**Given records:**
================================
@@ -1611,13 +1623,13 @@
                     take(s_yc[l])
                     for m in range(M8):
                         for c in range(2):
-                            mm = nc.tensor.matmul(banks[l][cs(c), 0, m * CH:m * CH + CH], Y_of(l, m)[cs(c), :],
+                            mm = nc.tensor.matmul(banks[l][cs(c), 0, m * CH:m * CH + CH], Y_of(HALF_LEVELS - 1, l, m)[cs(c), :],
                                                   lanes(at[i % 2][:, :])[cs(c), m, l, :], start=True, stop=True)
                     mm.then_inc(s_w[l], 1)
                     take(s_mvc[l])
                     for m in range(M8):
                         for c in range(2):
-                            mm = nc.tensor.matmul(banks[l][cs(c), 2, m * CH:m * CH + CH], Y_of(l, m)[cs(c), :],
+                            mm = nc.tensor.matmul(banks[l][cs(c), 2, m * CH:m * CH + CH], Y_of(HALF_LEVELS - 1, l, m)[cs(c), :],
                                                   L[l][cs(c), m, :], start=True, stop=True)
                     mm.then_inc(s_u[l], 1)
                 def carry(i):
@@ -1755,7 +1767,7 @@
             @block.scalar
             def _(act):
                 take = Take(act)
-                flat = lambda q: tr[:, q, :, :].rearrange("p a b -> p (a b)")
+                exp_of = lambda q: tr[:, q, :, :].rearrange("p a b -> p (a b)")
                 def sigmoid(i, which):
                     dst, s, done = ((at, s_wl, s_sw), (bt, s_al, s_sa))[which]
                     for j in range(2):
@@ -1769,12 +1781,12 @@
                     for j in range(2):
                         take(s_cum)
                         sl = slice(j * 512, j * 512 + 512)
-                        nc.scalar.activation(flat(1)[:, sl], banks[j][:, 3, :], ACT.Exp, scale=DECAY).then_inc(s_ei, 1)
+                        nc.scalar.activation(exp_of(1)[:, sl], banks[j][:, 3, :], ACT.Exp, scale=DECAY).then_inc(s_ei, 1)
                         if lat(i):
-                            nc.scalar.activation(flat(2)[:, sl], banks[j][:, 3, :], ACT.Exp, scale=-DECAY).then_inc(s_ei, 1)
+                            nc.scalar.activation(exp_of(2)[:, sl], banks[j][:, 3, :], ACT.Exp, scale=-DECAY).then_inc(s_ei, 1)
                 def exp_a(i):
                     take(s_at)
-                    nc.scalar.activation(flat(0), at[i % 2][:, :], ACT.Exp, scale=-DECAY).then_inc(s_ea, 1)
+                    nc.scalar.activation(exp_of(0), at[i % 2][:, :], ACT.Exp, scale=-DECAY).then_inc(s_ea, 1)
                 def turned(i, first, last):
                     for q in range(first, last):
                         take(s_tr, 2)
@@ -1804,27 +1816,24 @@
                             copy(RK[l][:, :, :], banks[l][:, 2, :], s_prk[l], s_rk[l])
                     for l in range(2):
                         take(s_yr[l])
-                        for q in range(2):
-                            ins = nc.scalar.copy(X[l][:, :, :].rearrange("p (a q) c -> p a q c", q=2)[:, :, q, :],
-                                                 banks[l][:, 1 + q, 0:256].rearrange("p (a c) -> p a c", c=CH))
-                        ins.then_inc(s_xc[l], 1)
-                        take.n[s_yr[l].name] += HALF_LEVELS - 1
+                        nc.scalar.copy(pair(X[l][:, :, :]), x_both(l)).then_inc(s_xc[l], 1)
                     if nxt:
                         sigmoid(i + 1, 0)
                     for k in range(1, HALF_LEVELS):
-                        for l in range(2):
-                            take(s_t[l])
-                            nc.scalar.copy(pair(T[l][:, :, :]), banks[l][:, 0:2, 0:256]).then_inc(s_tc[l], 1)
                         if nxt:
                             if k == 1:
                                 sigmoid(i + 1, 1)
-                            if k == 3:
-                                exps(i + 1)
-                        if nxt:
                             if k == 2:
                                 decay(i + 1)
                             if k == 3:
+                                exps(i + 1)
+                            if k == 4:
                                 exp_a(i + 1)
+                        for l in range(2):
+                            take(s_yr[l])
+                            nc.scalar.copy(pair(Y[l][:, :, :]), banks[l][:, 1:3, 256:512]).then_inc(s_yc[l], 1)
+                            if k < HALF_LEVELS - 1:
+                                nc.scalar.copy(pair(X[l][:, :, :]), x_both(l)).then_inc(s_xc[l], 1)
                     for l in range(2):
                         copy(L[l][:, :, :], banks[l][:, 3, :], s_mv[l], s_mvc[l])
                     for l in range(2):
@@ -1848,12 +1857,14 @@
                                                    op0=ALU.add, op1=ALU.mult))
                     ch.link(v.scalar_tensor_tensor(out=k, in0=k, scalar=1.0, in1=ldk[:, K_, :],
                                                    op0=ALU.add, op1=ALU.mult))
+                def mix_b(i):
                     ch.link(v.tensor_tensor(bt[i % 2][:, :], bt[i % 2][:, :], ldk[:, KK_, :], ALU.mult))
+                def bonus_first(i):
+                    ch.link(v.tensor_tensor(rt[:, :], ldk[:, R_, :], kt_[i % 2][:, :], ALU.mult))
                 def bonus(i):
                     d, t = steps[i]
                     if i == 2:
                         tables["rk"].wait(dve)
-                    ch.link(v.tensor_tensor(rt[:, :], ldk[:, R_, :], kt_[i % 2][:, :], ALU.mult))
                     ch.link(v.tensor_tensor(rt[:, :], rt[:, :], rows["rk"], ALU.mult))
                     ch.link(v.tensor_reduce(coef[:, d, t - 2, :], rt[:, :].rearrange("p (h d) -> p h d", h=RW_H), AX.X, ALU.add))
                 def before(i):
================================
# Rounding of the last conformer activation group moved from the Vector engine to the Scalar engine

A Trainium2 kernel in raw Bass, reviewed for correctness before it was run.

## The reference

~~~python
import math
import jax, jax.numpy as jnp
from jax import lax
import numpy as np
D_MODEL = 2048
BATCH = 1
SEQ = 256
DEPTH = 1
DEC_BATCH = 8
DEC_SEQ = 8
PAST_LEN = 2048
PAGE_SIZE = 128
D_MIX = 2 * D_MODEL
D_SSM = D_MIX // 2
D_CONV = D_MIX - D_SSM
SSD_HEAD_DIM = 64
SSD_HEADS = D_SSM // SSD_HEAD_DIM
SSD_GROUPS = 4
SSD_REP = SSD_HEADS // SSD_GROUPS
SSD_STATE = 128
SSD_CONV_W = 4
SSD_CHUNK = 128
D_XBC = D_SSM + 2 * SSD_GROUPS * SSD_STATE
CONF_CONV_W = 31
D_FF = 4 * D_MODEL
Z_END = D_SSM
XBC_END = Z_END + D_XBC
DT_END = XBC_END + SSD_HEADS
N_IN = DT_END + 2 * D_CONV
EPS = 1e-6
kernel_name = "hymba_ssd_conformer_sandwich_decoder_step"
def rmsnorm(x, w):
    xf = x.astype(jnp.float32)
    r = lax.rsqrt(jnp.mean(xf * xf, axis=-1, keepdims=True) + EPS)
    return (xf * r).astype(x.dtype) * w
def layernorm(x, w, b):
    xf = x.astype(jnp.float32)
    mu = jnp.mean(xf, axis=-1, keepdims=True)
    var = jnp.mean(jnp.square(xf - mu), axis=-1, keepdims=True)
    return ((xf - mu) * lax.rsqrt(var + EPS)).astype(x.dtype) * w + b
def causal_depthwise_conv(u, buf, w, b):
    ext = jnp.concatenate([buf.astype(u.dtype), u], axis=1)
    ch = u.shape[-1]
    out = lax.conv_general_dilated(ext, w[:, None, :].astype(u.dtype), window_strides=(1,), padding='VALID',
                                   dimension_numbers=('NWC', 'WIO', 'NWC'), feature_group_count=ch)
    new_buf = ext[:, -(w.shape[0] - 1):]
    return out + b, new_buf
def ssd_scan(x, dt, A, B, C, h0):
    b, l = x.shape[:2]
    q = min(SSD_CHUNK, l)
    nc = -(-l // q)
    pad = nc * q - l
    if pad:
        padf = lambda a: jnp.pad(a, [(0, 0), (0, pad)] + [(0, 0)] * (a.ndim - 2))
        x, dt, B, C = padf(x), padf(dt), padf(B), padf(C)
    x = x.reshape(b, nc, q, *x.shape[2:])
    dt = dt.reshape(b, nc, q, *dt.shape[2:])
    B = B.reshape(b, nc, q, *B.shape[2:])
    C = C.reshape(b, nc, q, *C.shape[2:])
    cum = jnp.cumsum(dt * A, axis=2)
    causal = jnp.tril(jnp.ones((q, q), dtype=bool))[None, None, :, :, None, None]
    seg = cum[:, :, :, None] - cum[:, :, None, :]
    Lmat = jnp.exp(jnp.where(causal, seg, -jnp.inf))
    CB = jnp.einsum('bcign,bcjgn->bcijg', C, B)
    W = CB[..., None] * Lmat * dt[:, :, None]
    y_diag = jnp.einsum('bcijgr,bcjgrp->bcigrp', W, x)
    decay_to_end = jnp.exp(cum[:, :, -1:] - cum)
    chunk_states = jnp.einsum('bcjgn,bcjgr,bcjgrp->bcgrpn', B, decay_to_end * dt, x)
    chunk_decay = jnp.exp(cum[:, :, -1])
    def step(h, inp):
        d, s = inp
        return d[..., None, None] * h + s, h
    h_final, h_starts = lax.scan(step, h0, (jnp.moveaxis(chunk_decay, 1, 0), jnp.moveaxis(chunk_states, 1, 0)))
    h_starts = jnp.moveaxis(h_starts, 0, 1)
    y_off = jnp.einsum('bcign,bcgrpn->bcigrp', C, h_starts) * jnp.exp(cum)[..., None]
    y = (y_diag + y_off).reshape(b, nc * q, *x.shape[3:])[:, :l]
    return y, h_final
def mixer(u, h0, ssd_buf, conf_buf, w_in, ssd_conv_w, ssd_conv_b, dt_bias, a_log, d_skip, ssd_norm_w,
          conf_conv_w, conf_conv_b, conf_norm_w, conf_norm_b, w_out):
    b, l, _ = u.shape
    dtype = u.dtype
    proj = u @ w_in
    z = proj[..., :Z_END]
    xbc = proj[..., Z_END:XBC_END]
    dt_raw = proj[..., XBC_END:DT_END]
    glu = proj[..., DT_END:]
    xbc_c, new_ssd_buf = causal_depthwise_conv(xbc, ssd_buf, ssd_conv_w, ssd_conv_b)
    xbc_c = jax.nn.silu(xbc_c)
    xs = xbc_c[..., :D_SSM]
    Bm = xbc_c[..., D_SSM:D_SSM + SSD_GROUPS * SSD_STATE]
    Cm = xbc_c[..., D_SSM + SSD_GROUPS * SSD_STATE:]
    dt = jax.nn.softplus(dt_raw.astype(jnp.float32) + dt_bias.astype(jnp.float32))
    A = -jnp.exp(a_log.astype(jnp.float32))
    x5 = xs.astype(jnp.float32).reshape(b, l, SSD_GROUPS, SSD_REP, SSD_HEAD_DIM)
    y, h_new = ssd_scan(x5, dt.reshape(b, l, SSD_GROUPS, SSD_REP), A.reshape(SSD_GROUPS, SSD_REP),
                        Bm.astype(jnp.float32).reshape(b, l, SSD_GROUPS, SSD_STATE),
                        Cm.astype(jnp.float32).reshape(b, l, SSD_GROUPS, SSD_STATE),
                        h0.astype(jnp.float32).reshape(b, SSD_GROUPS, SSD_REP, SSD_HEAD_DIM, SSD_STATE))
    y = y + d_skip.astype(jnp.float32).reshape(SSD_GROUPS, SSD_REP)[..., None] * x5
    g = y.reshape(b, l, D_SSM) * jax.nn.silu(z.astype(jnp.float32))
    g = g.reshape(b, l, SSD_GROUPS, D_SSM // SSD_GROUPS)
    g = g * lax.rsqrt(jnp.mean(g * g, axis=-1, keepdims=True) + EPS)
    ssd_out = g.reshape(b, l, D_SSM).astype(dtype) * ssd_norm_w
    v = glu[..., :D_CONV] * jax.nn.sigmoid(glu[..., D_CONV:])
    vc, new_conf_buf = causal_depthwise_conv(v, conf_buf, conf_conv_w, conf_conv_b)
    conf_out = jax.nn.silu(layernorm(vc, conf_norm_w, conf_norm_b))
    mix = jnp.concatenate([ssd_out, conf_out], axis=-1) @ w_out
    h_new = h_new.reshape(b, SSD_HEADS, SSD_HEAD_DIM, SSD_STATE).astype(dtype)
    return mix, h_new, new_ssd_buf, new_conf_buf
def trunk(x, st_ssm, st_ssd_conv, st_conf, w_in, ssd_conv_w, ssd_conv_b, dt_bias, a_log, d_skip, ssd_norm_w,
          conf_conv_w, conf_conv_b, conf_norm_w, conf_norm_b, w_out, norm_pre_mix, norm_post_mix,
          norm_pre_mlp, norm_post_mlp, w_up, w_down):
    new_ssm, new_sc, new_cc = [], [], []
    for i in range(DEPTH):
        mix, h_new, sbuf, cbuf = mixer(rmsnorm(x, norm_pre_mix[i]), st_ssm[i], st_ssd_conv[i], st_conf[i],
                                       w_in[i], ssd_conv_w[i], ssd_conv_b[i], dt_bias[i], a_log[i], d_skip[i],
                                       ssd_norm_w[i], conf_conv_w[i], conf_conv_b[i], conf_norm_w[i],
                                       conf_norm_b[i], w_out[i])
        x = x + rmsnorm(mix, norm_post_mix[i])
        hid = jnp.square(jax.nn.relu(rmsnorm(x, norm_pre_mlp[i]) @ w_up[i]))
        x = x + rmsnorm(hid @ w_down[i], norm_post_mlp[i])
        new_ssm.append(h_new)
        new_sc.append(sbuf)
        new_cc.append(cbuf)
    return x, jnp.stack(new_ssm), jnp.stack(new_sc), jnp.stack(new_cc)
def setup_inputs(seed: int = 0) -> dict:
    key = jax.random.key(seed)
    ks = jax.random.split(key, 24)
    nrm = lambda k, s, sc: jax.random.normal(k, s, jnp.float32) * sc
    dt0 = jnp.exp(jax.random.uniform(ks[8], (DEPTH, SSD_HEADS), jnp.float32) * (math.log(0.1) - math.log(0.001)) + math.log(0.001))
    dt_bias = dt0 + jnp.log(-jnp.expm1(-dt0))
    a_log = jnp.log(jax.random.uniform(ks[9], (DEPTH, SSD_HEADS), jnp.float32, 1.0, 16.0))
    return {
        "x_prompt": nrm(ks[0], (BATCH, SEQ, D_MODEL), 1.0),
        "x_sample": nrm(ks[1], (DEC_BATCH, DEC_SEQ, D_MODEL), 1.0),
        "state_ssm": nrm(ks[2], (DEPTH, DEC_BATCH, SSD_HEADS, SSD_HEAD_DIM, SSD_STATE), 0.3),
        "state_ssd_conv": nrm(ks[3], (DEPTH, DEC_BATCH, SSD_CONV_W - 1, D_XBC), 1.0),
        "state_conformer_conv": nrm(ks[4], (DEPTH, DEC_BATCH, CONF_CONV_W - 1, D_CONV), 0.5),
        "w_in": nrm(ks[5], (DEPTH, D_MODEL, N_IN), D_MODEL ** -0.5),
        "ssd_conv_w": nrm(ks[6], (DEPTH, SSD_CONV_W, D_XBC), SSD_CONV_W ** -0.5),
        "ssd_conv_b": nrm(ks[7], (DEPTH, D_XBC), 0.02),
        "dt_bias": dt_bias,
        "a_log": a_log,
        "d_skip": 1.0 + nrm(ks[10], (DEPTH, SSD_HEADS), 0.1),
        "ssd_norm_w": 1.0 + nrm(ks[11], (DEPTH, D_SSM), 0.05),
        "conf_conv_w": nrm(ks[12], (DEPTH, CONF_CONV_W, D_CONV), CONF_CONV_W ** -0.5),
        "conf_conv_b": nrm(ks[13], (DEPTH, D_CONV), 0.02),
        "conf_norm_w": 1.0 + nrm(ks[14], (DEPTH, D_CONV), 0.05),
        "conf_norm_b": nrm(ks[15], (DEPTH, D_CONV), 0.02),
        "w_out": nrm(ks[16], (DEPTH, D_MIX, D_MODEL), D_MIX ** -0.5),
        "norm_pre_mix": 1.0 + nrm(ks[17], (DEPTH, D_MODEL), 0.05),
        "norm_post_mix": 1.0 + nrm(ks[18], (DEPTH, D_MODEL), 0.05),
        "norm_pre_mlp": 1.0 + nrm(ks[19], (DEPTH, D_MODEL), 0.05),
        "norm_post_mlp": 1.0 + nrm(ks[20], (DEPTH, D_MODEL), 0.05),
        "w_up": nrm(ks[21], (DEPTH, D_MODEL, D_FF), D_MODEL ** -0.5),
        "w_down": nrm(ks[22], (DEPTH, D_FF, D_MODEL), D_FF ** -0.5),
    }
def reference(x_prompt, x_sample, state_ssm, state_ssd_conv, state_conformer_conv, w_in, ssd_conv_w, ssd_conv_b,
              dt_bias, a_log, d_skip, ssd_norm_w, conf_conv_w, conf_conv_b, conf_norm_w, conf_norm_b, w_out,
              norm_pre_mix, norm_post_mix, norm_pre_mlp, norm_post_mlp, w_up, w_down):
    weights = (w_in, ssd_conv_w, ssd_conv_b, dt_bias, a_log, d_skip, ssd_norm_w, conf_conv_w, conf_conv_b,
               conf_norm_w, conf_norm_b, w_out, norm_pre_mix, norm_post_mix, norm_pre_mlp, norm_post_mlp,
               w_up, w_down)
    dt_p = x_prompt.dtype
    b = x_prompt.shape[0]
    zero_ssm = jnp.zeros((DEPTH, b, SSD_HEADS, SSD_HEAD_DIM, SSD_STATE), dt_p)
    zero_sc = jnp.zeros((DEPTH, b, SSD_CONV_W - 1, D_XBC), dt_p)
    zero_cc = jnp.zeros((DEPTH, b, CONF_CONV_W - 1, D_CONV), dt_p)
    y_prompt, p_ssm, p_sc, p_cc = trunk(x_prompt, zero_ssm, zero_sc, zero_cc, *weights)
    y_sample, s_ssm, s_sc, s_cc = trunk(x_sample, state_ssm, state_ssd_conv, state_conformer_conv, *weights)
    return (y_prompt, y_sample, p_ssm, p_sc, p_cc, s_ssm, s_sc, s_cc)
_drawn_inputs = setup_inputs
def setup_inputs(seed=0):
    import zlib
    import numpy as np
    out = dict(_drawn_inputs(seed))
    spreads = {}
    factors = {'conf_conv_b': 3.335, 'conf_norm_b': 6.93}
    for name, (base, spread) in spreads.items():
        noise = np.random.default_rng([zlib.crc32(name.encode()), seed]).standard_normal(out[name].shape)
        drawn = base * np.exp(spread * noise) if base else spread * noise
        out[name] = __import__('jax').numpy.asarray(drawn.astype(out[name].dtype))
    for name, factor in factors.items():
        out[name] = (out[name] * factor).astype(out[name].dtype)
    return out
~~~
================================
**What the exercise asks:** Taking the listing above as the source, transcribe only the lines starting at the line with "y_off = jnp.einsum('bcign,bcgrpn->bcigrp', C, h_starts)" and going through the line with "A = -jnp.exp(a_log.astype(jnp.float32))", unaltered and with both ends included.

**Response below:**
    y_off = jnp.einsum('bcign,bcgrpn->bcigrp', C, h_starts) * jnp.exp(cum)[..., None]
    y = (y_diag + y_off).reshape(b, nc * q, *x.shape[3:])[:, :l]
    return y, h_final
def mixer(u, h0, ssd_buf, conf_buf, w_in, ssd_conv_w, ssd_conv_b, dt_bias, a_log, d_skip, ssd_norm_w,
          conf_conv_w, conf_conv_b, conf_norm_w, conf_norm_b, w_out):
    b, l, _ = u.shape
    dtype = u.dtype
    proj = u @ w_in
    z = proj[..., :Z_END]
    xbc = proj[..., Z_END:XBC_END]
    dt_raw = proj[..., XBC_END:DT_END]
    glu = proj[..., DT_END:]
    xbc_c, new_ssd_buf = causal_depthwise_conv(xbc, ssd_buf, ssd_conv_w, ssd_conv_b)
    xbc_c = jax.nn.silu(xbc_c)
    xs = xbc_c[..., :D_SSM]
    Bm = xbc_c[..., D_SSM:D_SSM + SSD_GROUPS * SSD_STATE]
    Cm = xbc_c[..., D_SSM + SSD_GROUPS * SSD_STATE:]
    dt = jax.nn.softplus(dt_raw.astype(jnp.float32) + dt_bias.astype(jnp.float32))
    A = -jnp.exp(a_log.astype(jnp.float32))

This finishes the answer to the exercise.